*** DATA SHOWN ***

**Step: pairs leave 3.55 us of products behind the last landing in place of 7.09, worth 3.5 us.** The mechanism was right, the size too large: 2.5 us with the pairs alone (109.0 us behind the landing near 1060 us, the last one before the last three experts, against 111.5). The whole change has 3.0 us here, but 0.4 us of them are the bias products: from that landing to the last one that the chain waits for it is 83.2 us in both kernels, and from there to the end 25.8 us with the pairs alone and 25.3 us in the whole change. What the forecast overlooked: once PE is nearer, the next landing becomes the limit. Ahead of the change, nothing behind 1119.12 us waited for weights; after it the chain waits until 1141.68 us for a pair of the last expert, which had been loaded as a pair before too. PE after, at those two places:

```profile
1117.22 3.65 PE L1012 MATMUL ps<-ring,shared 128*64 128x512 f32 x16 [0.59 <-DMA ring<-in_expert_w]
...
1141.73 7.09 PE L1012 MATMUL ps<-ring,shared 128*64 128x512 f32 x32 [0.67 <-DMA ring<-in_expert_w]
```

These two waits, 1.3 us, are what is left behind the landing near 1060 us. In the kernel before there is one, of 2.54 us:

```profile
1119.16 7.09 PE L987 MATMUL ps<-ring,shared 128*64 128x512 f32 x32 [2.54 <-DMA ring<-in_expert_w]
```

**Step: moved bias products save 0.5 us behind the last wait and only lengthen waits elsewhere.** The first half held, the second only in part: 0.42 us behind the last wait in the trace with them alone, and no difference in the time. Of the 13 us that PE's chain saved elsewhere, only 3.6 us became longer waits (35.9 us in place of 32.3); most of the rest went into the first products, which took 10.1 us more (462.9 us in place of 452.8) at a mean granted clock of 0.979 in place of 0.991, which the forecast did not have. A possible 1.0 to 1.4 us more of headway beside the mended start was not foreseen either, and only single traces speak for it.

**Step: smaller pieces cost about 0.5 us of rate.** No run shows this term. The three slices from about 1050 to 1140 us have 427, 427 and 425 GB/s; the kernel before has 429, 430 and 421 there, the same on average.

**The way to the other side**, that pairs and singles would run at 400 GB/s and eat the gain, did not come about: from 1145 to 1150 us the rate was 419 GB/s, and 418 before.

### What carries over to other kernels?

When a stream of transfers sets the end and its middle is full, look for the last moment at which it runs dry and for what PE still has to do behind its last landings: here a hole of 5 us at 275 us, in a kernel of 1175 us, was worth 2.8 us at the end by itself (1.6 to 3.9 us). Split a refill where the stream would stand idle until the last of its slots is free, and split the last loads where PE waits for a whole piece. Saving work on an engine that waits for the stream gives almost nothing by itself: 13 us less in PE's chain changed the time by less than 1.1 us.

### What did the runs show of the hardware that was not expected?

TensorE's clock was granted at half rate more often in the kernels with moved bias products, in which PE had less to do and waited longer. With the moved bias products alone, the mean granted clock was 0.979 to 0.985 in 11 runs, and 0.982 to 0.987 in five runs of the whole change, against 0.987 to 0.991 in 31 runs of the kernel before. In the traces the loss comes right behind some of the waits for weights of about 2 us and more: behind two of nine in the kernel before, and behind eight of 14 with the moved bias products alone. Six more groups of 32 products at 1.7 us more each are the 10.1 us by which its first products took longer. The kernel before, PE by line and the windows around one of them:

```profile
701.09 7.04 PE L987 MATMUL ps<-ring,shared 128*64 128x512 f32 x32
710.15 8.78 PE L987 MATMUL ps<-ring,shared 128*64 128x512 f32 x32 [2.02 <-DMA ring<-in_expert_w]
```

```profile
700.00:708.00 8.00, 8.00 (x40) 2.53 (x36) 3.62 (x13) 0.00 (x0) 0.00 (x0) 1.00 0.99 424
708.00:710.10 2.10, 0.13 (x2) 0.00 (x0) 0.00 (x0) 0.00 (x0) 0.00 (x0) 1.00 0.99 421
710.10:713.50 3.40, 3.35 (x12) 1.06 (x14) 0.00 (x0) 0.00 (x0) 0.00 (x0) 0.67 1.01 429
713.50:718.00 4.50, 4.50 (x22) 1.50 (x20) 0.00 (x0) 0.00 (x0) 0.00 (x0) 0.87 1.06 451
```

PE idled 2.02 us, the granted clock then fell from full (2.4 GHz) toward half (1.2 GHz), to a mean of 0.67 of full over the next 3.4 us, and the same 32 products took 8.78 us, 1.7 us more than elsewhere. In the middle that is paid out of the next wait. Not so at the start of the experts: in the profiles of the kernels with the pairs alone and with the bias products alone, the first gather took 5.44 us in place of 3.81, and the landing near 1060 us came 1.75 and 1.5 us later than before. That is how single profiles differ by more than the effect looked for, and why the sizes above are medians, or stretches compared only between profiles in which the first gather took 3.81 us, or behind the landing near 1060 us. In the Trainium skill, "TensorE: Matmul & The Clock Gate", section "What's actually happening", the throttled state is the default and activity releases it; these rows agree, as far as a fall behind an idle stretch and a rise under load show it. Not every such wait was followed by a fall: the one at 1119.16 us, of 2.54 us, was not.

*** End of DATA SHOWN ***
*** DATA SHOWN ***

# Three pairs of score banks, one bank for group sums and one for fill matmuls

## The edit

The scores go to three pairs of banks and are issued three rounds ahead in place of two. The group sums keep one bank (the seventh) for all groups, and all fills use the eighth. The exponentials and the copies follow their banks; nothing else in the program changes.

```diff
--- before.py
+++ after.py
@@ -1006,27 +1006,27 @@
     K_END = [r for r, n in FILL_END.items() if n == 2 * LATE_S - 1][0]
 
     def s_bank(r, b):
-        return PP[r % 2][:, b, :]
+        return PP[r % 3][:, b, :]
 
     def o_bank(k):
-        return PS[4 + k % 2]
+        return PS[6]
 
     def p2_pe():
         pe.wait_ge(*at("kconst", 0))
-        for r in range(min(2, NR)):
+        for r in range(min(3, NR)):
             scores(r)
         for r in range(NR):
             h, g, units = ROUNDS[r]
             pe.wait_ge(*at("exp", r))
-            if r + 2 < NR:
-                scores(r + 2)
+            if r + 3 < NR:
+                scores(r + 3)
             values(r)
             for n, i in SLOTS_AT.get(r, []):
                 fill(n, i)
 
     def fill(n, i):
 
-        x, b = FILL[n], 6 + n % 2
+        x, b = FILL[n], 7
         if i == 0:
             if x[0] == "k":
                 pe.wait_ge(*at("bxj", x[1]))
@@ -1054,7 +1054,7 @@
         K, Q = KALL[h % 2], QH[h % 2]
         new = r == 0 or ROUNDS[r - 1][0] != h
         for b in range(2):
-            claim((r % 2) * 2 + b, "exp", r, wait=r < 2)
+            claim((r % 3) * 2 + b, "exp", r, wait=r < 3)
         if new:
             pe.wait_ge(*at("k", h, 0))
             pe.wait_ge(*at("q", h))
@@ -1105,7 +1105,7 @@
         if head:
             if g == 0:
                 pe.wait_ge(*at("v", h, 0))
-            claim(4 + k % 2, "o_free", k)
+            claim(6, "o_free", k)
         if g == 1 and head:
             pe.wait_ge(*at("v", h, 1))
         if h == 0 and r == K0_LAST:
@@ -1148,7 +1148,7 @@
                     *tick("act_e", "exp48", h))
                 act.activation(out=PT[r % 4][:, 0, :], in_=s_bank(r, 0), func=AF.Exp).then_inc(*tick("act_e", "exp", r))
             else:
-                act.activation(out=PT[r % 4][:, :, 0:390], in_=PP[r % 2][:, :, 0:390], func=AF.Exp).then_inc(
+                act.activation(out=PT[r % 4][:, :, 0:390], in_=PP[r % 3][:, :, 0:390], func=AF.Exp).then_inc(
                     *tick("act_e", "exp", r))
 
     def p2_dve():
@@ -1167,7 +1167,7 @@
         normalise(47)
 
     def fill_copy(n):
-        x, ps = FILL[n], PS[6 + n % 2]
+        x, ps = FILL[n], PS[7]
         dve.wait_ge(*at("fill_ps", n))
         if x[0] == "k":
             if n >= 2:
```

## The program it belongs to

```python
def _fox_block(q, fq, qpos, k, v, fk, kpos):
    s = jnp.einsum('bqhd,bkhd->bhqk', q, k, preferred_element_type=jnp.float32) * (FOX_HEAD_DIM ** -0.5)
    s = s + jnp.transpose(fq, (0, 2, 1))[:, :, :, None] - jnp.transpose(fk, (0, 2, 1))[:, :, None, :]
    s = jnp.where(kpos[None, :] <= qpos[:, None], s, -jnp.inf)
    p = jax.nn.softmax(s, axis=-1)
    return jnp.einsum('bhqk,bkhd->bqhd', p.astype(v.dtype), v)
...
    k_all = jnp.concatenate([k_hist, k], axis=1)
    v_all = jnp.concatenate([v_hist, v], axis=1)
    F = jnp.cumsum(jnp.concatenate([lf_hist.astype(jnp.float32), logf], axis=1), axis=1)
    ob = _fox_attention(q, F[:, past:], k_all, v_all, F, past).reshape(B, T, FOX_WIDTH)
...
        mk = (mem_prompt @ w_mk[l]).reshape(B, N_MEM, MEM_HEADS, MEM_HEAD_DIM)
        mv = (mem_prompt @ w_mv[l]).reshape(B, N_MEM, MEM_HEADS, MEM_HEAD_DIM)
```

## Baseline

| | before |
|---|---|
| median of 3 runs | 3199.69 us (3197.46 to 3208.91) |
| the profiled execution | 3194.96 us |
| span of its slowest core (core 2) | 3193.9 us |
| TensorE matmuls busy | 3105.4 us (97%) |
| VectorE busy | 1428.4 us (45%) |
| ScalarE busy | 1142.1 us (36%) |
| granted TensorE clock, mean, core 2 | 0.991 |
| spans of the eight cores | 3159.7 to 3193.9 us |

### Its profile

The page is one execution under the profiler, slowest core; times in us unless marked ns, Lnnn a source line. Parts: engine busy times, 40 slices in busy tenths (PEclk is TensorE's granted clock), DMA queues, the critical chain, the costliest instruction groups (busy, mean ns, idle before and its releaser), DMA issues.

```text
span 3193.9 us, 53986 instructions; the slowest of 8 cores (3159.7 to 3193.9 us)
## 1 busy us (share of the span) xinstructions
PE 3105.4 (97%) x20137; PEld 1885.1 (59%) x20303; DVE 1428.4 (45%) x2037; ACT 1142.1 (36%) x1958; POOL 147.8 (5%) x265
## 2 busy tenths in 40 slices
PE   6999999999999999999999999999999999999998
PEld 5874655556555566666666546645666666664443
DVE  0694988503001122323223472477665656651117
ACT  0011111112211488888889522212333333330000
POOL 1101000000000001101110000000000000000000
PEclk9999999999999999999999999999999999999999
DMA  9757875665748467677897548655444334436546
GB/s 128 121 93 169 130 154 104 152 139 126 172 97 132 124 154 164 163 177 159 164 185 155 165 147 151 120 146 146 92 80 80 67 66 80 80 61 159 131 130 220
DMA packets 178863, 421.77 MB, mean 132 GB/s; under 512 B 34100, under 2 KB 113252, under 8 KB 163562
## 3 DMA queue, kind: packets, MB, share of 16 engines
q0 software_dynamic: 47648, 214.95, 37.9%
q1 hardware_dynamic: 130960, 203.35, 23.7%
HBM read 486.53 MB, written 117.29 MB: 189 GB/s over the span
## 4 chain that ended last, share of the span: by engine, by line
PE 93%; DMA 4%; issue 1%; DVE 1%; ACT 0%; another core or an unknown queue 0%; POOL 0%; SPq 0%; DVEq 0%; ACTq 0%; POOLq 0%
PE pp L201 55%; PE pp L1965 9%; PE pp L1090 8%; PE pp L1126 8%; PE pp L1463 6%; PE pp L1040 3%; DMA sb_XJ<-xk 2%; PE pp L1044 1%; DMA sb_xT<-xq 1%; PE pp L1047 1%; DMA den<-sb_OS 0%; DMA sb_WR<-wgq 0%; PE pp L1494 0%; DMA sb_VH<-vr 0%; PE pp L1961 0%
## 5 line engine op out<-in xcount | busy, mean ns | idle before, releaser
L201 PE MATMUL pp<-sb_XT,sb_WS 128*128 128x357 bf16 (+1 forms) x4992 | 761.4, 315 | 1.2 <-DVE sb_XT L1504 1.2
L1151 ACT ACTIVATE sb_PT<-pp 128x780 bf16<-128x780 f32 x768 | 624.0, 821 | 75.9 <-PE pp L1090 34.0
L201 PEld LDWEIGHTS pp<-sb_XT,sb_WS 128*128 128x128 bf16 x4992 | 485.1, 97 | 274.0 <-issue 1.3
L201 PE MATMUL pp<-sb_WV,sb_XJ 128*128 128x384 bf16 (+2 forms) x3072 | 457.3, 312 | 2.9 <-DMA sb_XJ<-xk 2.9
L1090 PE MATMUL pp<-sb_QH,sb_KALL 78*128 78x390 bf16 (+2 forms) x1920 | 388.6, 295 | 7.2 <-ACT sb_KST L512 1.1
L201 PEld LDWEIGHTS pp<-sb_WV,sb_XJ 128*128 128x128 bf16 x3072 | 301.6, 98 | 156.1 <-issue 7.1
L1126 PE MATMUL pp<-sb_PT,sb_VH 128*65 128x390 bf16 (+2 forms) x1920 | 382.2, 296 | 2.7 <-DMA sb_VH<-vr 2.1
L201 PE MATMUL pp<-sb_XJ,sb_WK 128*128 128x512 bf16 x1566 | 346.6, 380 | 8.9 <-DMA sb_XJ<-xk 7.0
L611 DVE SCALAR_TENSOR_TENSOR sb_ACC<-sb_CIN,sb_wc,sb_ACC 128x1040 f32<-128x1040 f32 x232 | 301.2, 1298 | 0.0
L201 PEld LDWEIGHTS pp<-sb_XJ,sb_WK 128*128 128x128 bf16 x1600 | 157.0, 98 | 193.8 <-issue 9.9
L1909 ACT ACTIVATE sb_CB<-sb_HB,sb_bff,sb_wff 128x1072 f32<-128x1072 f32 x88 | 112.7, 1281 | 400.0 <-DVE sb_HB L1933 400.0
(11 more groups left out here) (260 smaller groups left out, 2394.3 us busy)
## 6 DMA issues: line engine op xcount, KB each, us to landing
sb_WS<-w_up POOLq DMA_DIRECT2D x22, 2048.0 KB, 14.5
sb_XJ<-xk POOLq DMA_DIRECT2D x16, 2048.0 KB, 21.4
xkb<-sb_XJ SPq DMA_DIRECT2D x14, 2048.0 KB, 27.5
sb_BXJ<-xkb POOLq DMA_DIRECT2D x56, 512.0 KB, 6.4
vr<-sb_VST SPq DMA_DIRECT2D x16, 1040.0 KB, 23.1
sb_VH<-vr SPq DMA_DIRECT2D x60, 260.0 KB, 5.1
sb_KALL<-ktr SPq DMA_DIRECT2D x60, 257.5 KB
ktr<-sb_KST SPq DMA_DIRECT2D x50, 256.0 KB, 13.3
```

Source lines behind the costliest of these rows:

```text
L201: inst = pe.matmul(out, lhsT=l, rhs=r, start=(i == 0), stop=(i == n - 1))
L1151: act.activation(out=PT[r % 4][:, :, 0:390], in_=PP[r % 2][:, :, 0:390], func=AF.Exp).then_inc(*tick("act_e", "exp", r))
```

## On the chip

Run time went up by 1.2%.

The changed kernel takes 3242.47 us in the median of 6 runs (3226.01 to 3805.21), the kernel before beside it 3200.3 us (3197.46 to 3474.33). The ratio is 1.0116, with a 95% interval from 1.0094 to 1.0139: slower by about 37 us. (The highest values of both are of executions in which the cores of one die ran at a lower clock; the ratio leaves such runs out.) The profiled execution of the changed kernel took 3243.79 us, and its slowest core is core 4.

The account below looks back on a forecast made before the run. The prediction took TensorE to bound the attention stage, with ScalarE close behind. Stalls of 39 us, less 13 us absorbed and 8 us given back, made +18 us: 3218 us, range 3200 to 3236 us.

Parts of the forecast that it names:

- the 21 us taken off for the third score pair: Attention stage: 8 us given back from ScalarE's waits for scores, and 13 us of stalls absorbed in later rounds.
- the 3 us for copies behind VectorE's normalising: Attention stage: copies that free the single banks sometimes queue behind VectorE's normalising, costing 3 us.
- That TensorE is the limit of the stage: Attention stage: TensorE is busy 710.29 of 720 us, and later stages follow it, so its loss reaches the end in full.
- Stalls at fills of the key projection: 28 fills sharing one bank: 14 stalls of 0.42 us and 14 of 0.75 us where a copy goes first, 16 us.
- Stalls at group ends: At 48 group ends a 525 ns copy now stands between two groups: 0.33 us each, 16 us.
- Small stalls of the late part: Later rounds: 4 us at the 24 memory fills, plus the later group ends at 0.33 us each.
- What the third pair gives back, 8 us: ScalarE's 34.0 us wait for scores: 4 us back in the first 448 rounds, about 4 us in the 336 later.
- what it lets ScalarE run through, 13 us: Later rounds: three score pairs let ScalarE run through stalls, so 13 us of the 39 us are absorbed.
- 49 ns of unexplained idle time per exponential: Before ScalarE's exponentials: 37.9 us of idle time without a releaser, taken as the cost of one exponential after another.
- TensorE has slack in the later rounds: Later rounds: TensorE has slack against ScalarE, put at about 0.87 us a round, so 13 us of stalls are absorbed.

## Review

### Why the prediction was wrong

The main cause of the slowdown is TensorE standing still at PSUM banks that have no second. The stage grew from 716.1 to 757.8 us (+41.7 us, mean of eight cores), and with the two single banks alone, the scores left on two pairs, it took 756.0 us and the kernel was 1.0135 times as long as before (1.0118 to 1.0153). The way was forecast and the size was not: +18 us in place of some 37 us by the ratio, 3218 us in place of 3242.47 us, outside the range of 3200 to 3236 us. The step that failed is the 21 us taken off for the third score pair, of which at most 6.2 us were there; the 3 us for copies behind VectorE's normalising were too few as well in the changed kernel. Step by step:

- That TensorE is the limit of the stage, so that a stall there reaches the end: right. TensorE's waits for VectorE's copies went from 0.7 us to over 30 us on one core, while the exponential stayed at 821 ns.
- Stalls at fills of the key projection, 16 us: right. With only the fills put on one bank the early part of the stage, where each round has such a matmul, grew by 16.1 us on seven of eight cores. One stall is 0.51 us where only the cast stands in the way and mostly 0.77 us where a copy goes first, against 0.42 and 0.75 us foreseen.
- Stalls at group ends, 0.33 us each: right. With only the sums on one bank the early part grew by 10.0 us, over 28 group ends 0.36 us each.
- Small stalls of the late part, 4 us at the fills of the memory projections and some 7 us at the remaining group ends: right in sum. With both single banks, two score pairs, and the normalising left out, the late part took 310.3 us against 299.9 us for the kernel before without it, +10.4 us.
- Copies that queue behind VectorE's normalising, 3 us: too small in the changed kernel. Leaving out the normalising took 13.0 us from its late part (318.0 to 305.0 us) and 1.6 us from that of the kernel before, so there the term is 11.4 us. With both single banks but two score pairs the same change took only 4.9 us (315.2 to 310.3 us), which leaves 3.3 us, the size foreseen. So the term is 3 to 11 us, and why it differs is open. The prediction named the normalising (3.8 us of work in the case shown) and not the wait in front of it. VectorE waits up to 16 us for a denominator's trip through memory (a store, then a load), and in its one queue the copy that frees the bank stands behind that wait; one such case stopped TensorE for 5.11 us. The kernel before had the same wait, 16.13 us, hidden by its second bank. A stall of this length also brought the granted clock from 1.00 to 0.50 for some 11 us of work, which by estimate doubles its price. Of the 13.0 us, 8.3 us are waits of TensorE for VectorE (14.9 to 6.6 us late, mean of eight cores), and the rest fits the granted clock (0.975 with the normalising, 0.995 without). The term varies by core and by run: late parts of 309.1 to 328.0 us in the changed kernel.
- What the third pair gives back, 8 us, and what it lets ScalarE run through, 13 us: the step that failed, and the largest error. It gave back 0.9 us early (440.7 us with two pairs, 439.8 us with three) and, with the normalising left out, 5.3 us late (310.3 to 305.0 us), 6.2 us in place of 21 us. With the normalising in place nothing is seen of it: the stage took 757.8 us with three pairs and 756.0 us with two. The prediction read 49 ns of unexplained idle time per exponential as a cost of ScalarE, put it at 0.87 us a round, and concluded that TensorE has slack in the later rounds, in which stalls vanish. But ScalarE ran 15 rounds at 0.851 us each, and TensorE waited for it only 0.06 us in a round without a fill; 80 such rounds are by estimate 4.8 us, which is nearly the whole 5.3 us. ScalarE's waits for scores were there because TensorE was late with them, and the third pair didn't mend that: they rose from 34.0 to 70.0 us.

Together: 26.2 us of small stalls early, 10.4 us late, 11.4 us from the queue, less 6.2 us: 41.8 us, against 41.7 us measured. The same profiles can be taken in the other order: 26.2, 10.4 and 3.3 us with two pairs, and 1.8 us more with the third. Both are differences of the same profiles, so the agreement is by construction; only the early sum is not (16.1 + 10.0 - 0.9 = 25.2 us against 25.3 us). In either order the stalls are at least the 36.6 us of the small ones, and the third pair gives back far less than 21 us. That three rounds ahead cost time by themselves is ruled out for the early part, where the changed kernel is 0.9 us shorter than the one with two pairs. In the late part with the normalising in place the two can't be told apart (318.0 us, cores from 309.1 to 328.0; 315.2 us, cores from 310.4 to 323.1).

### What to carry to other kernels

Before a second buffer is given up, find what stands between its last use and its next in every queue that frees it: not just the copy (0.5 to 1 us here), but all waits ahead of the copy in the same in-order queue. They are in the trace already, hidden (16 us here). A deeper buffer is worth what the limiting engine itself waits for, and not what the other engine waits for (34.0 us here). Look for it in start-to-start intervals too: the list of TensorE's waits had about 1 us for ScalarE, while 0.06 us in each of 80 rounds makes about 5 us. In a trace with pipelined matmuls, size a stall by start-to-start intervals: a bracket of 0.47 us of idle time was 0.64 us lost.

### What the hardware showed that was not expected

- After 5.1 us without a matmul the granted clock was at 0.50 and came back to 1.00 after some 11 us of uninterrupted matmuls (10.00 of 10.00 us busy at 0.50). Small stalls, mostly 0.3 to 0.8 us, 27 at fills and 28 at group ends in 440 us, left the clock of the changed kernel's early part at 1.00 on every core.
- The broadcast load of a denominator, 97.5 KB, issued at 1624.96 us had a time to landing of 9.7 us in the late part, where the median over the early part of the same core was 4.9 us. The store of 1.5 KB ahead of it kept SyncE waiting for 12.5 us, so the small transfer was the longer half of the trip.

*** End of DATA SHOWN ***

- ACTIVITY
Identify all lines in the records above with the word "reshape".

- EXPECTED ANSWER
    ob = _fox_attention(q, F[:, past:], k_all, v_all, F, past).reshape(B, T, FOX_WIDTH)
        mk = (mem_prompt @ w_mk[l]).reshape(B, N_MEM, MEM_HEADS, MEM_HEAD_DIM)
        mv = (mem_prompt @ w_mv[l]).reshape(B, N_MEM, MEM_HEADS, MEM_HEAD_DIM)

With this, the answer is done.